**What is required**
Output only the lines below from the one containing "9. Did the earlier" to the one containing "14. Weighing. The", exactly as written, both ends kept.
◆ ◆ ◆ ◆
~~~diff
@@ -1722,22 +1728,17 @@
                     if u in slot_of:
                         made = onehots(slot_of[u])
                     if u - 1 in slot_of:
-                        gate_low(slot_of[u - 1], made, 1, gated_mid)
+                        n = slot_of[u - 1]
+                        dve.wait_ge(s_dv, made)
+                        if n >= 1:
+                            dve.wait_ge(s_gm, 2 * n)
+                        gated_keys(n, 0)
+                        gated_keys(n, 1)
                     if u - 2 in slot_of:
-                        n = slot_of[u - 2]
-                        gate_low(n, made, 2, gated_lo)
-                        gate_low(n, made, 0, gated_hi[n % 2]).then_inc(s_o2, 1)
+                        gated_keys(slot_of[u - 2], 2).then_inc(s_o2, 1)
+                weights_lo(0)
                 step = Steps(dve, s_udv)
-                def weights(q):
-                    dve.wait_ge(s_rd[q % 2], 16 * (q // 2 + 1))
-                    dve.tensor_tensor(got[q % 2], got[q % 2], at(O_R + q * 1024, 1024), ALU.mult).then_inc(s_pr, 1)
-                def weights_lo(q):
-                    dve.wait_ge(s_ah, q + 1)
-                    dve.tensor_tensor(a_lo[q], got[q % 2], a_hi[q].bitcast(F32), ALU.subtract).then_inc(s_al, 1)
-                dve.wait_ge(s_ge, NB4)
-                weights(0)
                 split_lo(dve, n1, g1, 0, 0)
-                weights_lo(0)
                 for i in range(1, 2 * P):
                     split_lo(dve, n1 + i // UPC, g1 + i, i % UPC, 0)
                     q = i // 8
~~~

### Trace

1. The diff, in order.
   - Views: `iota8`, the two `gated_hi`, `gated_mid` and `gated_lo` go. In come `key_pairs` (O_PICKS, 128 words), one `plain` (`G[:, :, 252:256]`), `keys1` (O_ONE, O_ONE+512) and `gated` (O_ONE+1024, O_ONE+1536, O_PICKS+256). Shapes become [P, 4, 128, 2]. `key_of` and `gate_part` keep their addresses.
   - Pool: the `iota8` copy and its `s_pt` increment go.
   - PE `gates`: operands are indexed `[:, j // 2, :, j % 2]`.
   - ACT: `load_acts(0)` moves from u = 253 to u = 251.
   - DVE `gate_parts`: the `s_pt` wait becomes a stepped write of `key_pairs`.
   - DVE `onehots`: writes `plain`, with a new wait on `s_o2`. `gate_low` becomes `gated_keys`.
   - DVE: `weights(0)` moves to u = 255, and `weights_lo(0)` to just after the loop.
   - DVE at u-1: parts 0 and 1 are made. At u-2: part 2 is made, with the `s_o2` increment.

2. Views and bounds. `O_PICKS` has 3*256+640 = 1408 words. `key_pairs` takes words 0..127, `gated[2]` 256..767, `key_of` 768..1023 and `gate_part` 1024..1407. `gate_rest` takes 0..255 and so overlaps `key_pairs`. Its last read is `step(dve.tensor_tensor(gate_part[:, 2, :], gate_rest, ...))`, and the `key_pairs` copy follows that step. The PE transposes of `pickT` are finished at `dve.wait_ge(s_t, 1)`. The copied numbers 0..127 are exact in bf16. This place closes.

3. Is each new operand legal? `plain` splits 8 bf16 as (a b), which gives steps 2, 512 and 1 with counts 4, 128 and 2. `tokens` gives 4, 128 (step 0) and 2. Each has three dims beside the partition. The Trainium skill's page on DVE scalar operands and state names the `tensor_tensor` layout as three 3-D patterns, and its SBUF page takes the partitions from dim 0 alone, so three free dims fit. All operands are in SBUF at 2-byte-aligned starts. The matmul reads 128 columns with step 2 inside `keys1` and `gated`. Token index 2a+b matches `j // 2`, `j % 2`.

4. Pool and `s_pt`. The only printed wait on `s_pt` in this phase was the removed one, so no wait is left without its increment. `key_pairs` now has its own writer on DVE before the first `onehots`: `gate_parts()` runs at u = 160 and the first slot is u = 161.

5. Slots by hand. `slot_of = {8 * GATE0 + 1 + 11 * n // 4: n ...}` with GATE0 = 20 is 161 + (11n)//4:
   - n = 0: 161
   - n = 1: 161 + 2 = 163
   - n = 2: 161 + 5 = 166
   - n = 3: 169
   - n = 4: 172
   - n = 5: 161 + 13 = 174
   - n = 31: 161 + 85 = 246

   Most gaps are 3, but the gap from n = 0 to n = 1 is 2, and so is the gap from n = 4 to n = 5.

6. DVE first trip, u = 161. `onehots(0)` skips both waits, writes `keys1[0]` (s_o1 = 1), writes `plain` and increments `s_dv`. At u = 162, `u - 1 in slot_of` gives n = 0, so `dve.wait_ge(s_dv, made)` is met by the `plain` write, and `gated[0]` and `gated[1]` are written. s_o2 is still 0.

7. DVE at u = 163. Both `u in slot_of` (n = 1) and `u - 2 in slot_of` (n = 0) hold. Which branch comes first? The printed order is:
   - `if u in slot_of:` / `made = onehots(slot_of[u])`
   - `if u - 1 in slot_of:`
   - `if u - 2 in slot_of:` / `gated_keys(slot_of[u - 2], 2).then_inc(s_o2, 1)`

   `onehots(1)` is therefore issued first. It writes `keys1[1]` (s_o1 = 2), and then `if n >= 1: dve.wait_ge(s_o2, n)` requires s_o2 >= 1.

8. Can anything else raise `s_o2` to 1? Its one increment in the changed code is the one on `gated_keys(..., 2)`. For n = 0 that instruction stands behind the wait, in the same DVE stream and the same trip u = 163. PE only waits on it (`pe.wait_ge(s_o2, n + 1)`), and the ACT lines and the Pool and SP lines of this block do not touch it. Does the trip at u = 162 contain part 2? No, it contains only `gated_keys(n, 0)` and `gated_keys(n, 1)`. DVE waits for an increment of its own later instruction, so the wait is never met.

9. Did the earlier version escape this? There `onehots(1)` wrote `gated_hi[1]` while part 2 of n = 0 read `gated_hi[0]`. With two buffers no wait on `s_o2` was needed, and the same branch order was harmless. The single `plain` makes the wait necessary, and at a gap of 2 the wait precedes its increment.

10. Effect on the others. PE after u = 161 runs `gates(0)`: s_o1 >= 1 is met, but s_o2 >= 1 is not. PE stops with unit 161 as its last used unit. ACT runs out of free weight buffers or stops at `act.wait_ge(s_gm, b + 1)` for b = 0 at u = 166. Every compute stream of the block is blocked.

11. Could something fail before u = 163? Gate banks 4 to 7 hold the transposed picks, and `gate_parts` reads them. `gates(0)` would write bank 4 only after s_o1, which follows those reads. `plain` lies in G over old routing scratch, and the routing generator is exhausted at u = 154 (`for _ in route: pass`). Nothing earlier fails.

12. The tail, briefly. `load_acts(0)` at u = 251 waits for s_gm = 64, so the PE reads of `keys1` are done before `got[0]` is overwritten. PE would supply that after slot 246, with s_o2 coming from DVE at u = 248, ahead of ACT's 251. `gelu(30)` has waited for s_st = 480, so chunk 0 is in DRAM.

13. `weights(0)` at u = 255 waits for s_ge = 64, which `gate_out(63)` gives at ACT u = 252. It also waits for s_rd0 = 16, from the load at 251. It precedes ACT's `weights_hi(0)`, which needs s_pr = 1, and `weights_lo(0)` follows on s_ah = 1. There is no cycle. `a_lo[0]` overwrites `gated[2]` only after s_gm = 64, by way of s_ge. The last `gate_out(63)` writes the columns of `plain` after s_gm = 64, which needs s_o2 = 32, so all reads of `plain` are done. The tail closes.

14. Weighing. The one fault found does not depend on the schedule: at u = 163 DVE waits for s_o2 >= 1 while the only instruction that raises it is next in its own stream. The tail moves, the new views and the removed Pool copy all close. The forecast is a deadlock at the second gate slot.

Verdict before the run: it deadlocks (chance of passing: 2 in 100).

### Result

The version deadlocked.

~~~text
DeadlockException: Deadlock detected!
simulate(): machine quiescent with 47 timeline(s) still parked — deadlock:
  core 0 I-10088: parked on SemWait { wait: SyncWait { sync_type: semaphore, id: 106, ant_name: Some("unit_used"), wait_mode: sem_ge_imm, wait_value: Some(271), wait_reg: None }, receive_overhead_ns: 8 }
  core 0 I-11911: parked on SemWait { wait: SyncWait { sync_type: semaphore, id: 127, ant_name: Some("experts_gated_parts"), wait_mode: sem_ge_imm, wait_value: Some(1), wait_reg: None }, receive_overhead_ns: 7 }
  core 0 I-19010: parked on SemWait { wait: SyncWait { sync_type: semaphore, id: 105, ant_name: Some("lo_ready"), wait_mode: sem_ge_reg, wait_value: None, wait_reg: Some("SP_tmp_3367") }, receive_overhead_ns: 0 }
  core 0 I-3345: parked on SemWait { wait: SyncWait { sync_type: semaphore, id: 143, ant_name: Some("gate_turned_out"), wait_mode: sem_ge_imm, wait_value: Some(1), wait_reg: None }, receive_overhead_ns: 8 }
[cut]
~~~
◆ ◆ ◆ ◆
**Your solution**
9. Did the earlier version escape this? There `onehots(1)` wrote `gated_hi[1]` while part 2 of n = 0 read `gated_hi[0]`. With two buffers no wait on `s_o2` was needed, and the same branch order was harmless. The single `plain` makes the wait necessary, and at a gap of 2 the wait precedes its increment.

10. Effect on the others. PE after u = 161 runs `gates(0)`: s_o1 >= 1 is met, but s_o2 >= 1 is not. PE stops with unit 161 as its last used unit. ACT runs out of free weight buffers or stops at `act.wait_ge(s_gm, b + 1)` for b = 0 at u = 166. Every compute stream of the block is blocked.

11. Could something fail before u = 163? Gate banks 4 to 7 hold the transposed picks, and `gate_parts` reads them. `gates(0)` would write bank 4 only after s_o1, which follows those reads. `plain` lies in G over old routing scratch, and the routing generator is exhausted at u = 154 (`for _ in route: pass`). Nothing earlier fails.

12. The tail, briefly. `load_acts(0)` at u = 251 waits for s_gm = 64, so the PE reads of `keys1` are done before `got[0]` is overwritten. PE would supply that after slot 246, with s_o2 coming from DVE at u = 248, ahead of ACT's 251. `gelu(30)` has waited for s_st = 480, so chunk 0 is in DRAM.

13. `weights(0)` at u = 255 waits for s_ge = 64, which `gate_out(63)` gives at ACT u = 252. It also waits for s_rd0 = 16, from the load at 251. It precedes ACT's `weights_hi(0)`, which needs s_pr = 1, and `weights_lo(0)` follows on s_ah = 1. There is no cycle. `a_lo[0]` overwrites `gated[2]` only after s_gm = 64, by way of s_ge. The last `gate_out(63)` writes the columns of `plain` after s_gm = 64, which needs s_o2 = 32, so all reads of `plain` are done. The tail closes.

14. Weighing. The one fault found does not depend on the schedule: at u = 163 DVE waits for s_o2 >= 1 while the only instruction that raises it is next in its own stream. The tail moves, the new views and the removed Pool copy all close. The forecast is a deadlock at the second gate slot.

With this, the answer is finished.